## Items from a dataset
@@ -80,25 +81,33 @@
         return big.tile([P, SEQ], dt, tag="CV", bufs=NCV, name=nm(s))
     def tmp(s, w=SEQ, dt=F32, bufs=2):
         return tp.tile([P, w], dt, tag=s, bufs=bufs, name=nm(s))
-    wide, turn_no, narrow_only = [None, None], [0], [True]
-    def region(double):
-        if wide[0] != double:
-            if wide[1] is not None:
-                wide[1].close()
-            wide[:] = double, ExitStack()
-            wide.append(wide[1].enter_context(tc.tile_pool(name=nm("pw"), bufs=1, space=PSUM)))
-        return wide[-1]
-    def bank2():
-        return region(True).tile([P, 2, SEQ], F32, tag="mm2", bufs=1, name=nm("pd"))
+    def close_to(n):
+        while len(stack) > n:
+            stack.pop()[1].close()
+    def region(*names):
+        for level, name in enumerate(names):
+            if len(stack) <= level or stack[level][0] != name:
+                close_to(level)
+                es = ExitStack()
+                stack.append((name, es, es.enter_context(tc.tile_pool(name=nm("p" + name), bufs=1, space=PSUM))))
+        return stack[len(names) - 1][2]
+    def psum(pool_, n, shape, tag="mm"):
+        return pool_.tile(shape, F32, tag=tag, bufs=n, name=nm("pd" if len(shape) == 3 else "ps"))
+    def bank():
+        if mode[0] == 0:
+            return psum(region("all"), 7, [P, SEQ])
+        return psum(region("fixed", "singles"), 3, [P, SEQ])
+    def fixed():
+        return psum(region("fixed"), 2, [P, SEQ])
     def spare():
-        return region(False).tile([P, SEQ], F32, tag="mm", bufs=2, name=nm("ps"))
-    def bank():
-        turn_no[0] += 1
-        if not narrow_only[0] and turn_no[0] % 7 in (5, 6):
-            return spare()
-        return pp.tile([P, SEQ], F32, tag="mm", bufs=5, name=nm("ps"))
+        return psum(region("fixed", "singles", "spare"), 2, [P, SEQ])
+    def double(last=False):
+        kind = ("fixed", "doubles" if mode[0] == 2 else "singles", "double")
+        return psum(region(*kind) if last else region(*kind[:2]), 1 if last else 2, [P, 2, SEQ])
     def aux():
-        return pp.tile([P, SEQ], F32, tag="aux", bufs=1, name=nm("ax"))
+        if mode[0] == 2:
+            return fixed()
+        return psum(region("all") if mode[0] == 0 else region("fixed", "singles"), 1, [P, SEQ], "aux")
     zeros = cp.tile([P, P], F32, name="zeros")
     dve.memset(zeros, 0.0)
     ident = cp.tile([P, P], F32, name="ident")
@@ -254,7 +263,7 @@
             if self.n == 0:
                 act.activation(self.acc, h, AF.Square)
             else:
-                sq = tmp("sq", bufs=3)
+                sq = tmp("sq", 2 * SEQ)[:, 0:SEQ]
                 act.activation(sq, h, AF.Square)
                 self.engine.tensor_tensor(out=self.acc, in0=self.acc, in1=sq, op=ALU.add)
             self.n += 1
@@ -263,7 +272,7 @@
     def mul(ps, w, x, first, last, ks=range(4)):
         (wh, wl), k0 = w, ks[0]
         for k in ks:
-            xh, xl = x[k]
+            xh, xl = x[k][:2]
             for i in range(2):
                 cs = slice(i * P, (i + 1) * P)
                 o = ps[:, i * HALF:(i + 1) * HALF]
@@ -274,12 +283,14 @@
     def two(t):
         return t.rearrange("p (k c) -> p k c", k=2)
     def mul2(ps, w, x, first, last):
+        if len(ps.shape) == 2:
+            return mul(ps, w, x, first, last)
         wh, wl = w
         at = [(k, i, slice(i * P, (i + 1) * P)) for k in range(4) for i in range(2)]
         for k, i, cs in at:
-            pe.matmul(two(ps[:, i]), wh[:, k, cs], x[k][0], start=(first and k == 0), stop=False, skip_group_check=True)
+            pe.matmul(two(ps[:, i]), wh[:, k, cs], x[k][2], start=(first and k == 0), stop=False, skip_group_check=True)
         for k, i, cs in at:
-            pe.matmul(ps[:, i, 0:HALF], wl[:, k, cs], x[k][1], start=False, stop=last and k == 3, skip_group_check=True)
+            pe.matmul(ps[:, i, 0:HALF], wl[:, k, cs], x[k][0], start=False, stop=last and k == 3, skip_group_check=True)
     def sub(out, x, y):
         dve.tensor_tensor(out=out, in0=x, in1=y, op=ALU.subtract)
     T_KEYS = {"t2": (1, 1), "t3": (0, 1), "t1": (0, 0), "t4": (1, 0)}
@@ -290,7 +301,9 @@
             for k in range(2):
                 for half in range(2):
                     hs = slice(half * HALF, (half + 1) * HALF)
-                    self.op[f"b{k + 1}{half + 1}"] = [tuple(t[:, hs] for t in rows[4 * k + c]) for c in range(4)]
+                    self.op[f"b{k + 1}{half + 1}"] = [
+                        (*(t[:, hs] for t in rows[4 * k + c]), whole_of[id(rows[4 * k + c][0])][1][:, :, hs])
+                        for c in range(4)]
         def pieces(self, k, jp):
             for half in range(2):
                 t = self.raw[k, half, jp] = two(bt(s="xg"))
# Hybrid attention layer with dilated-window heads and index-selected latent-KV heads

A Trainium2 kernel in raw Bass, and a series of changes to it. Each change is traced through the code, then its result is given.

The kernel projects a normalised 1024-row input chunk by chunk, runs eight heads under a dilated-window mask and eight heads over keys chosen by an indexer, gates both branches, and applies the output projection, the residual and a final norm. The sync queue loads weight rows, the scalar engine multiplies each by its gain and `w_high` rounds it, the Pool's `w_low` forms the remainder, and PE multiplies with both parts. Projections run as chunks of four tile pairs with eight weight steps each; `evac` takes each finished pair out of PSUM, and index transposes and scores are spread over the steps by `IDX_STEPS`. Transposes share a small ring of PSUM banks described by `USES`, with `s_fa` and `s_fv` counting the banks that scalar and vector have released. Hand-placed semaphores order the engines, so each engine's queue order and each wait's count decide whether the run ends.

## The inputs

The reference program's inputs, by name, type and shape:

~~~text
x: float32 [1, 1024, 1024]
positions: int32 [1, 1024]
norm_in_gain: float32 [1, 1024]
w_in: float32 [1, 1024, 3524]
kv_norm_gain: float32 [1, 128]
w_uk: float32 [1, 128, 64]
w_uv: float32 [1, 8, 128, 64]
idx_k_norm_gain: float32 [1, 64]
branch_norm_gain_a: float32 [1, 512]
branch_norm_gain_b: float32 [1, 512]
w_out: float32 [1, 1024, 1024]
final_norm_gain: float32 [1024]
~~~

## What you need to do
State how many lines of the entries include the word "fixed", giving that number by itself.

## Response to the task
7